Copy each line below in which the string "raised" appears.

►

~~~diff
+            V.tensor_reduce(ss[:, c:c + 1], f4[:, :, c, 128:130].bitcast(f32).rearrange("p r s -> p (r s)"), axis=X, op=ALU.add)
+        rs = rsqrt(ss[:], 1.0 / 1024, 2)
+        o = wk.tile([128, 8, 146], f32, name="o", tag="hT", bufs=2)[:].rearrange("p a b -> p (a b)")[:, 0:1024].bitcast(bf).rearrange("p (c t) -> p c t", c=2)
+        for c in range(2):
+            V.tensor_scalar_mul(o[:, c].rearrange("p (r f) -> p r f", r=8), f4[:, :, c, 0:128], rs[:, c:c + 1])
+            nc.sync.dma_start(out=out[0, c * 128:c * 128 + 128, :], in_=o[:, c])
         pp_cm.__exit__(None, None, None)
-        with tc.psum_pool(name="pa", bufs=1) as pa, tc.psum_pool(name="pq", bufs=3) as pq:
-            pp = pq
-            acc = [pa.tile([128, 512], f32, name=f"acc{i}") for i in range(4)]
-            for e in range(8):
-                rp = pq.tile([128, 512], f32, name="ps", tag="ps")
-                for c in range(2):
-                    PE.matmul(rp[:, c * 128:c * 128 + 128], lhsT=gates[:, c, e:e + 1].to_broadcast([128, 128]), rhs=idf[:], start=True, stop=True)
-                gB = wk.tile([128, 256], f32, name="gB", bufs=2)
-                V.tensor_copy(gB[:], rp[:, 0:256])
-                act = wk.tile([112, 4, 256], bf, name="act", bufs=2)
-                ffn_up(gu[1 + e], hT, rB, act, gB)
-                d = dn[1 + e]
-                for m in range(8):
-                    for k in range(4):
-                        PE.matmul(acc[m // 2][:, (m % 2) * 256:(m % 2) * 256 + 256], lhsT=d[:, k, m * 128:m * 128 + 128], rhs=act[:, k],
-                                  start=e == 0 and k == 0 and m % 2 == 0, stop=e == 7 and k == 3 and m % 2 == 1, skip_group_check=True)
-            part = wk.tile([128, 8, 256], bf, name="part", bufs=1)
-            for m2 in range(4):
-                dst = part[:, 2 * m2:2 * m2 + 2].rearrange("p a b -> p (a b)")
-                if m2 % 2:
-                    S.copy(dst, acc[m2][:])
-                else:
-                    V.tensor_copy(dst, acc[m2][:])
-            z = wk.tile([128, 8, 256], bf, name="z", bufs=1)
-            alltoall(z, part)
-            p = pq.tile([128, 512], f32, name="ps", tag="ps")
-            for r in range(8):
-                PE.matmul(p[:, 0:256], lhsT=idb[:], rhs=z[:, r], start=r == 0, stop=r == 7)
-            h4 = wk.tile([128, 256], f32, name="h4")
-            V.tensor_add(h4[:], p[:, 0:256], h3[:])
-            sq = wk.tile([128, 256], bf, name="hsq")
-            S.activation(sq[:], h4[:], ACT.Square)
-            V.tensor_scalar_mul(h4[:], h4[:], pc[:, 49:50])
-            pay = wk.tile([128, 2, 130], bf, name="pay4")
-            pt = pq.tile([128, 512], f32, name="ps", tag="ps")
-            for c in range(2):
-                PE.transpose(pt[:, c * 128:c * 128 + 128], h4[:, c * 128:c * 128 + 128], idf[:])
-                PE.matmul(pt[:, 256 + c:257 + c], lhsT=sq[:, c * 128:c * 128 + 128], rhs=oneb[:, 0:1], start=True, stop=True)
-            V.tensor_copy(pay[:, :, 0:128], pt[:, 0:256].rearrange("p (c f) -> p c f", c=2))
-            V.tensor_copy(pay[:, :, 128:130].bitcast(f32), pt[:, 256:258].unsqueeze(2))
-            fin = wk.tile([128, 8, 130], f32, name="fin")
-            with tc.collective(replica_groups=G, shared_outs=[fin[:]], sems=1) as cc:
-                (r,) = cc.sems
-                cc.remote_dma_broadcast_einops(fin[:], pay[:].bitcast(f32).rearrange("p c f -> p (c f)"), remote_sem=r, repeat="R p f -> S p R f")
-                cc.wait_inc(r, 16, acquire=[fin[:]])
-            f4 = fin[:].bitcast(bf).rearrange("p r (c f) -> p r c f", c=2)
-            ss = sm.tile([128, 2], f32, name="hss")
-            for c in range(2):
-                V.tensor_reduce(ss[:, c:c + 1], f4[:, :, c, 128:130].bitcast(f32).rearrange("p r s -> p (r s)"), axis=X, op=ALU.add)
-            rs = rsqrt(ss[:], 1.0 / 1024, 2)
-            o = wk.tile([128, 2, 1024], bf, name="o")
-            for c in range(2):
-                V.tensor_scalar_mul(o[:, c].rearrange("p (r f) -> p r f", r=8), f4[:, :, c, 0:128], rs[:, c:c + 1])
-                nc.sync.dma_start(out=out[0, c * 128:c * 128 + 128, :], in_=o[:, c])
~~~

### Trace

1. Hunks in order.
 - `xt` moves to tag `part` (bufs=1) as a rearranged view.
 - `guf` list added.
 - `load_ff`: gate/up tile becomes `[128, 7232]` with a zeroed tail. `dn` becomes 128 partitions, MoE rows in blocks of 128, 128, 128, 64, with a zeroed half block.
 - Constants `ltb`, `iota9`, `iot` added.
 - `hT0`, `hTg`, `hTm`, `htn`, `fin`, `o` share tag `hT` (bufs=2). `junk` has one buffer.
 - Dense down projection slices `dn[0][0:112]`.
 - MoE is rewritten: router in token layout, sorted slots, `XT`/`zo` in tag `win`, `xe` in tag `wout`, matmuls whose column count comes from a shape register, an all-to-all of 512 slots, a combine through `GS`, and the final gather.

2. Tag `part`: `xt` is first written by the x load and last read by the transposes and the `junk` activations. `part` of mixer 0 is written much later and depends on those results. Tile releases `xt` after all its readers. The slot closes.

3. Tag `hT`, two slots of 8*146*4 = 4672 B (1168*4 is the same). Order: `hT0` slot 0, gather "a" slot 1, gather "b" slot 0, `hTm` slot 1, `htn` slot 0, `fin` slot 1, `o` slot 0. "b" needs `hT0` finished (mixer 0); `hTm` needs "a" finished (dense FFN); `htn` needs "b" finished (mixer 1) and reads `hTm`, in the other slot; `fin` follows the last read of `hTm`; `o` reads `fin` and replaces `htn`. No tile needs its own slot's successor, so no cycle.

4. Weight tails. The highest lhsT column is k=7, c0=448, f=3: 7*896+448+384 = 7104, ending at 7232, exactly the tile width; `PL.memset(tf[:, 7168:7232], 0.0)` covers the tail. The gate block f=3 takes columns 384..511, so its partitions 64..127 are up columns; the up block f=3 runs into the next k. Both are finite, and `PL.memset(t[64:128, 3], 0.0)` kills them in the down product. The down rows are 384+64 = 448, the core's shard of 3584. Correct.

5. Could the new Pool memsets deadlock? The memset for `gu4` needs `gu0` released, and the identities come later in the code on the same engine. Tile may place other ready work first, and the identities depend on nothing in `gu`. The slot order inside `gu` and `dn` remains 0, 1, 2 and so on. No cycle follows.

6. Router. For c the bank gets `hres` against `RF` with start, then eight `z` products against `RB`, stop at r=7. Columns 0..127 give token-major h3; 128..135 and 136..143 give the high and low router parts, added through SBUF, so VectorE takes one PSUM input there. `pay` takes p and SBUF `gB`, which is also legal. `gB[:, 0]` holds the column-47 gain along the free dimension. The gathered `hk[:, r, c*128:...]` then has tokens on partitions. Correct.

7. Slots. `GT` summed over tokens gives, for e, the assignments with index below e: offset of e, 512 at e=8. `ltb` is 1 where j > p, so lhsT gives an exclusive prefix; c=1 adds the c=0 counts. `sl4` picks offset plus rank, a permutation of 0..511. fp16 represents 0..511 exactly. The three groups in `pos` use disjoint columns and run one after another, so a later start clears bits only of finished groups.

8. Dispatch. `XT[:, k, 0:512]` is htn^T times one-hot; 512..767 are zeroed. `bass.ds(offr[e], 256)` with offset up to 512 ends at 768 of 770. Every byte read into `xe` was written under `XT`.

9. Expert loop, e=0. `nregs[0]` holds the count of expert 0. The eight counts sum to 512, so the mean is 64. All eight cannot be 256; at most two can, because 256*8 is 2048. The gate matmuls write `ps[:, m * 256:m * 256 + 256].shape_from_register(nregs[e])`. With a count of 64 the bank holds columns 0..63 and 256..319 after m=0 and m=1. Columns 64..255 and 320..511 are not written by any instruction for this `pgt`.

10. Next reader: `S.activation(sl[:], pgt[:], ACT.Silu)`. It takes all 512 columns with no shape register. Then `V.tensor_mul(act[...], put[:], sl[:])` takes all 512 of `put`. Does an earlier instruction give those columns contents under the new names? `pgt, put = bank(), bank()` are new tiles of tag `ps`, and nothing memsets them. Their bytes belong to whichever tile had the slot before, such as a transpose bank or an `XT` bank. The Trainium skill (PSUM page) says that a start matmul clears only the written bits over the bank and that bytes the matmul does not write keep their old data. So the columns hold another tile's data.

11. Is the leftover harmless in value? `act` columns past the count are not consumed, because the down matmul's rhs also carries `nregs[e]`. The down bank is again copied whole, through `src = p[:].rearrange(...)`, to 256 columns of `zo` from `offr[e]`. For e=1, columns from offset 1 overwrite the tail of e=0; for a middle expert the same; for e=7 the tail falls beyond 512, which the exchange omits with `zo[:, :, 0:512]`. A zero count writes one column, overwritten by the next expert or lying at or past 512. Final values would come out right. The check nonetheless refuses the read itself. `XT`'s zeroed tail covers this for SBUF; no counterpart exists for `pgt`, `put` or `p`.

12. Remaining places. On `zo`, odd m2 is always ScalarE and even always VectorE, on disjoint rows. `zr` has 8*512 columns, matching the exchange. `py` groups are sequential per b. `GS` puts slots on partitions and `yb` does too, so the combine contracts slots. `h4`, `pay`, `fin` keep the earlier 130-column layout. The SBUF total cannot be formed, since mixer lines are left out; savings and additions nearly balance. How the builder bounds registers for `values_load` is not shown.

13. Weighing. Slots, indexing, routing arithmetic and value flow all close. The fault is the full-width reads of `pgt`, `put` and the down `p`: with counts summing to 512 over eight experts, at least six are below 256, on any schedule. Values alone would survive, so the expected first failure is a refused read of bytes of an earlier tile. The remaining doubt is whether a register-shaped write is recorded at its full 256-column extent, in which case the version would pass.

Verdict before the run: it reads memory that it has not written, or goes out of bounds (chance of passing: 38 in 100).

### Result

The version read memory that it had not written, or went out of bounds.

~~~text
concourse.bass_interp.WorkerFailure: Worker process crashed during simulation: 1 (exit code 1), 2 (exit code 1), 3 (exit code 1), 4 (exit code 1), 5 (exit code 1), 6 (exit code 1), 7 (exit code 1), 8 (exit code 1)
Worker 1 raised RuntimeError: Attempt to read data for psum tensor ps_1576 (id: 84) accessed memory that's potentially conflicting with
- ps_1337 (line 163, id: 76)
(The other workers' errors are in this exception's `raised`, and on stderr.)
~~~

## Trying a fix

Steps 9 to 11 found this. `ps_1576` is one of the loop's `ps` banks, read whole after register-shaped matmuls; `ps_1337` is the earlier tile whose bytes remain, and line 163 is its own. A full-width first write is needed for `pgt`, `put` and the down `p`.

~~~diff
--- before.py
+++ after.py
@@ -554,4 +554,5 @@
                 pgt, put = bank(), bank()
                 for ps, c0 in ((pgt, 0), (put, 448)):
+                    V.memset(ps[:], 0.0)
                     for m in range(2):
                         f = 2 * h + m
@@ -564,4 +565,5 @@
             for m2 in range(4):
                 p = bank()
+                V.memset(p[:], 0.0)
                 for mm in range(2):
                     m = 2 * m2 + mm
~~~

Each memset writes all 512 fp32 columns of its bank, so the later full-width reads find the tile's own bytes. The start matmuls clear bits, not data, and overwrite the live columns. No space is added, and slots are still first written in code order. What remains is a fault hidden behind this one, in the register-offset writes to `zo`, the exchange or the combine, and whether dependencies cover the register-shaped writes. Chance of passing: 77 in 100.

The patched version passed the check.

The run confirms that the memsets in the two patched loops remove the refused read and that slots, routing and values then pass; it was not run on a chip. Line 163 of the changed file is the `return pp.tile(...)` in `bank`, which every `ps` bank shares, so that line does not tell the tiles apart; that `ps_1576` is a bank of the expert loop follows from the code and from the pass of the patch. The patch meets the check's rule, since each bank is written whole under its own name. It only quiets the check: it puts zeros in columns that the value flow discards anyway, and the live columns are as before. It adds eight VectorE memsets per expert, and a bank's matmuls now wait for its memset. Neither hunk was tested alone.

◄

▶ _Answer area_
Worker 1 raised RuntimeError: Attempt to read data for psum tensor ps_1576 (id: 84) accessed memory that's potentially conflicting with
(The other workers' errors are in this exception's `raised`, and on stderr.)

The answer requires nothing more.